━━ Provided entries ━━
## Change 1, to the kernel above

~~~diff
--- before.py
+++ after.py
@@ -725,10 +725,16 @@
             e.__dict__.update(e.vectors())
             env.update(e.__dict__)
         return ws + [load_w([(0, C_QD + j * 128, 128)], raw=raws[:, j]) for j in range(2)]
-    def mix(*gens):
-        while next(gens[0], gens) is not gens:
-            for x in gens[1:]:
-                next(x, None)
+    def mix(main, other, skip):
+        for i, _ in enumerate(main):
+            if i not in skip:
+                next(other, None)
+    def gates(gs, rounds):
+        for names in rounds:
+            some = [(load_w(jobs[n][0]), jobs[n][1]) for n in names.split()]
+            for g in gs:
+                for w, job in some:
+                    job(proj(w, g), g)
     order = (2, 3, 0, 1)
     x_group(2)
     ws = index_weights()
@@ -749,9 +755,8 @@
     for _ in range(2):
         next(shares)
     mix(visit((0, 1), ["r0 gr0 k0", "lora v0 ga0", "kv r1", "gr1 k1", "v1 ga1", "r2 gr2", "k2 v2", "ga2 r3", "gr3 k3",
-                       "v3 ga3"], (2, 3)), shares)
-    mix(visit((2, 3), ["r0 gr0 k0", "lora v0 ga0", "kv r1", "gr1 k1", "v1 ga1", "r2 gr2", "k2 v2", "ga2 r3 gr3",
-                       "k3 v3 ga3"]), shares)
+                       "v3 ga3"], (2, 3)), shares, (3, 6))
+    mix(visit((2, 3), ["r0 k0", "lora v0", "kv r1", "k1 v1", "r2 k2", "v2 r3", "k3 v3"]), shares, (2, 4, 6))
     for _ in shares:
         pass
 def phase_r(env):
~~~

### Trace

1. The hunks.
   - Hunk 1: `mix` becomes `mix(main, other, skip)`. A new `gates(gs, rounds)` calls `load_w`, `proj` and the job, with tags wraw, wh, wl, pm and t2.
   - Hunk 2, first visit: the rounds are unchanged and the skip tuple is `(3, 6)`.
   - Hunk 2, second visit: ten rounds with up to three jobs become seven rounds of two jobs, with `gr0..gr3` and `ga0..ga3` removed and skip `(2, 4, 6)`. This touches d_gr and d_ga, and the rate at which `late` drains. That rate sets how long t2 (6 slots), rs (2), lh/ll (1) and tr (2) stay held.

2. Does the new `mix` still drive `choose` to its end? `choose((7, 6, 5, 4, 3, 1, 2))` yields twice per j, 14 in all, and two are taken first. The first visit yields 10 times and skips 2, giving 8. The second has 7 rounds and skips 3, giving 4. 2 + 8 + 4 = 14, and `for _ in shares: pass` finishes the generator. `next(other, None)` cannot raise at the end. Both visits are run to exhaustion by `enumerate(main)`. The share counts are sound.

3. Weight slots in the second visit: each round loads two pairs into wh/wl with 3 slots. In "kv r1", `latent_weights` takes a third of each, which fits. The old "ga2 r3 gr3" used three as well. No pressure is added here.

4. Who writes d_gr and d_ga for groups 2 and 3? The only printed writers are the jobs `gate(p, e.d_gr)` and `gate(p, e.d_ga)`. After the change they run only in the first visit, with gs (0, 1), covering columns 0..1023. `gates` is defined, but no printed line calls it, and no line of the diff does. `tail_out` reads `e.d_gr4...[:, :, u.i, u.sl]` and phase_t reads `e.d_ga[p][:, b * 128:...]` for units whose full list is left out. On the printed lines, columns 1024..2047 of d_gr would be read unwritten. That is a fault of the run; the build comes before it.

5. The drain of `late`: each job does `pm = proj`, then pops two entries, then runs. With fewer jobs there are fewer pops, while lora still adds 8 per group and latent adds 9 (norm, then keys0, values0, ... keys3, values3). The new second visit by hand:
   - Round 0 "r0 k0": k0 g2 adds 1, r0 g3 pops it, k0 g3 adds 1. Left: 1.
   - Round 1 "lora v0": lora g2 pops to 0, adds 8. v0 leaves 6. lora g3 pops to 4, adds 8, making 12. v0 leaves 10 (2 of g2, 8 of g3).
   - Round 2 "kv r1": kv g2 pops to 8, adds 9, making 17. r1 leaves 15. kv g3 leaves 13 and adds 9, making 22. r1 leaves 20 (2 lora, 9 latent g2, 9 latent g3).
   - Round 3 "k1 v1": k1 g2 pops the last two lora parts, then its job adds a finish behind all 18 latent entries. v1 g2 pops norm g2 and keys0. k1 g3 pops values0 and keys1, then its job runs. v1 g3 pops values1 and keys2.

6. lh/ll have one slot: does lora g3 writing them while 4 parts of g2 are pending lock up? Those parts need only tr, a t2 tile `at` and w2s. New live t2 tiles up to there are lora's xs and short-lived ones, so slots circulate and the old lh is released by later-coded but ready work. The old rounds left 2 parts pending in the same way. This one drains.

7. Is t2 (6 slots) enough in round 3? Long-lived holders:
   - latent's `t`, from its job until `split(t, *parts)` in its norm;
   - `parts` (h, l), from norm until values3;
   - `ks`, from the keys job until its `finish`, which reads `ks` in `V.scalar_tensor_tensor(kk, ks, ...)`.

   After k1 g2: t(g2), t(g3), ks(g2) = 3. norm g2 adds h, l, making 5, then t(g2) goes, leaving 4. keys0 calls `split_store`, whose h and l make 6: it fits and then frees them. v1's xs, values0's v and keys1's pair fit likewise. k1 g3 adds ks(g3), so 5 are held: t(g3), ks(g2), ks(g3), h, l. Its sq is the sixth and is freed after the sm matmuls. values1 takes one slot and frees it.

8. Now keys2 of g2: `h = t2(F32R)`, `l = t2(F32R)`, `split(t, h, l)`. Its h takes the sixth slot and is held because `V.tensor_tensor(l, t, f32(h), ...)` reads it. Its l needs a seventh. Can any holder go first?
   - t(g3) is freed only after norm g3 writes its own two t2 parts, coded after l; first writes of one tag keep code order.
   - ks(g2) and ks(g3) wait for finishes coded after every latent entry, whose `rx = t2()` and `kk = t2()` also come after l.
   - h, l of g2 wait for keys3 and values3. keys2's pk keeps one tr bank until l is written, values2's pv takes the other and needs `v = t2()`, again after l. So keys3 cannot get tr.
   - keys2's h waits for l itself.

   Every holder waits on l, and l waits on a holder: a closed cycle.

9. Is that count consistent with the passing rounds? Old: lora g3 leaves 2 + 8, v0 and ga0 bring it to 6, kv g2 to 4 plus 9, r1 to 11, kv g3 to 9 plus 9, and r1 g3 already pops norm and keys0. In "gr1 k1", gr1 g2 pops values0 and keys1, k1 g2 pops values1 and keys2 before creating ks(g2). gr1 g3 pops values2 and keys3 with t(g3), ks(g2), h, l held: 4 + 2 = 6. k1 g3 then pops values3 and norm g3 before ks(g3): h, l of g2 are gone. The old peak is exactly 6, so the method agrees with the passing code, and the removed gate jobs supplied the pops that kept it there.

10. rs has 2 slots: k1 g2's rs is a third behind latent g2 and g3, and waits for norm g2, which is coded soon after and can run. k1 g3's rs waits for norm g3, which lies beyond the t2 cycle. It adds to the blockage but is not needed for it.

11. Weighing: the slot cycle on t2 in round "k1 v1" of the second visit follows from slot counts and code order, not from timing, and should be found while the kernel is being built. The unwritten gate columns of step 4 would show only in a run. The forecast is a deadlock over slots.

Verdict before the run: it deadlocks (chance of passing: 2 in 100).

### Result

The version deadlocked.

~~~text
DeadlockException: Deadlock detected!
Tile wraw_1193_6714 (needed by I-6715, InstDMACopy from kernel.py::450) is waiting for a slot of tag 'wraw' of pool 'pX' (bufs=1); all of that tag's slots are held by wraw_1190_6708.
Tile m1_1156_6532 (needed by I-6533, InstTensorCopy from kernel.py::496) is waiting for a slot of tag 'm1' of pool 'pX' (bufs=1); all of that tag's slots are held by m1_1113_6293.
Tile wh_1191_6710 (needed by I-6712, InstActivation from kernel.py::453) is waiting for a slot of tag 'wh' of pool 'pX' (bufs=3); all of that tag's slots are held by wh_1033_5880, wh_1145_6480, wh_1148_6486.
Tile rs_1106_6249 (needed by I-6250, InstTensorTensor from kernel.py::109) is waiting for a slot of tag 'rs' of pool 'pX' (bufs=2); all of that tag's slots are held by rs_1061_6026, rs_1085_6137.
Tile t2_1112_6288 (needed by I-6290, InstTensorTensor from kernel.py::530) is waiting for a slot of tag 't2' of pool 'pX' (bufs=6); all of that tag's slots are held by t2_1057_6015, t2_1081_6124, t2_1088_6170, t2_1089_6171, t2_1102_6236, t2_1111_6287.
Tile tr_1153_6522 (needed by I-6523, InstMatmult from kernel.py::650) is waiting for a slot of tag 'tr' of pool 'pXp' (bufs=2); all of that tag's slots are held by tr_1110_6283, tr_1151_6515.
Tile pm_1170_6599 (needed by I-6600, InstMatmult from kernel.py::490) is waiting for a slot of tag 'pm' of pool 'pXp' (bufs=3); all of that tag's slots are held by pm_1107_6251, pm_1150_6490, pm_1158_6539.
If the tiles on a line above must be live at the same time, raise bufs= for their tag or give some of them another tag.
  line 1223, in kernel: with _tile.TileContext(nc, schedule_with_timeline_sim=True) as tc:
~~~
━━━
━━ Provided entries ━━
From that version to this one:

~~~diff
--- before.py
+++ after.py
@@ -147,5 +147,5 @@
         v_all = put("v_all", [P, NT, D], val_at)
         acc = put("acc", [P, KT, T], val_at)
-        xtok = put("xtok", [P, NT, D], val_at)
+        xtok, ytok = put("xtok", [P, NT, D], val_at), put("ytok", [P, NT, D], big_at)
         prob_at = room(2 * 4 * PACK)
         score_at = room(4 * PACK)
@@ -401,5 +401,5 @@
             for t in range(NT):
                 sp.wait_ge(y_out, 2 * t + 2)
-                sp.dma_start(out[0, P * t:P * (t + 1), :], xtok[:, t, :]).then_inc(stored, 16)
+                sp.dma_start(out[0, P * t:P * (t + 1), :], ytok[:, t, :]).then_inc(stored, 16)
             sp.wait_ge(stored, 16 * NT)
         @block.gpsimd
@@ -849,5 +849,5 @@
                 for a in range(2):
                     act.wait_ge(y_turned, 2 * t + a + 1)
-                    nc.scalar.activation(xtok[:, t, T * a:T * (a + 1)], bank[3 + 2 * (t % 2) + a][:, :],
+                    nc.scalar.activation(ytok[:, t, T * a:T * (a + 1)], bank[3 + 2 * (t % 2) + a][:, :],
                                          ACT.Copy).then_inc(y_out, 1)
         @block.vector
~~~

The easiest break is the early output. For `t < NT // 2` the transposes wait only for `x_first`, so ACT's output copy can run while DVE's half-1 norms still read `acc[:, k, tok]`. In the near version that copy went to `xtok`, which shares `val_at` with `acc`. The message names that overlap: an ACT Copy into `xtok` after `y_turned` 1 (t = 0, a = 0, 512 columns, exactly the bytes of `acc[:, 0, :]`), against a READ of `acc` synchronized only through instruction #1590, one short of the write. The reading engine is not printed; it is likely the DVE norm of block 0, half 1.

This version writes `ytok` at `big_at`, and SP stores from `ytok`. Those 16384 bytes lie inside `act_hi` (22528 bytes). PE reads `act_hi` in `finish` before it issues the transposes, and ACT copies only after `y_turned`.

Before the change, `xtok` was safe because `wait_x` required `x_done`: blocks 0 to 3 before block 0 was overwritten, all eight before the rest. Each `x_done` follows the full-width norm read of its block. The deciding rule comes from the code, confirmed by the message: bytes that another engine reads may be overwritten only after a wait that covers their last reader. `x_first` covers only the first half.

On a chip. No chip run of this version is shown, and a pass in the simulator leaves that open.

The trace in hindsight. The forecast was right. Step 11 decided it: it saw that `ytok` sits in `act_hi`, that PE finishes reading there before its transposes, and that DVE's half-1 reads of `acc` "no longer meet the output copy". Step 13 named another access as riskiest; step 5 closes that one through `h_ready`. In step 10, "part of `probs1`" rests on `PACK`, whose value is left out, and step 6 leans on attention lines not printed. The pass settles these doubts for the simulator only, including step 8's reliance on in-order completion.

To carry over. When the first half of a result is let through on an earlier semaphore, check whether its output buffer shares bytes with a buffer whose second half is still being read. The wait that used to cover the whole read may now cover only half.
━━━
» Task prompt
Filter the entries down to the lines with the word "gens" in them.

» Problem solution
-    def mix(*gens):
-        while next(gens[0], gens) is not gens:
-            for x in gens[1:]:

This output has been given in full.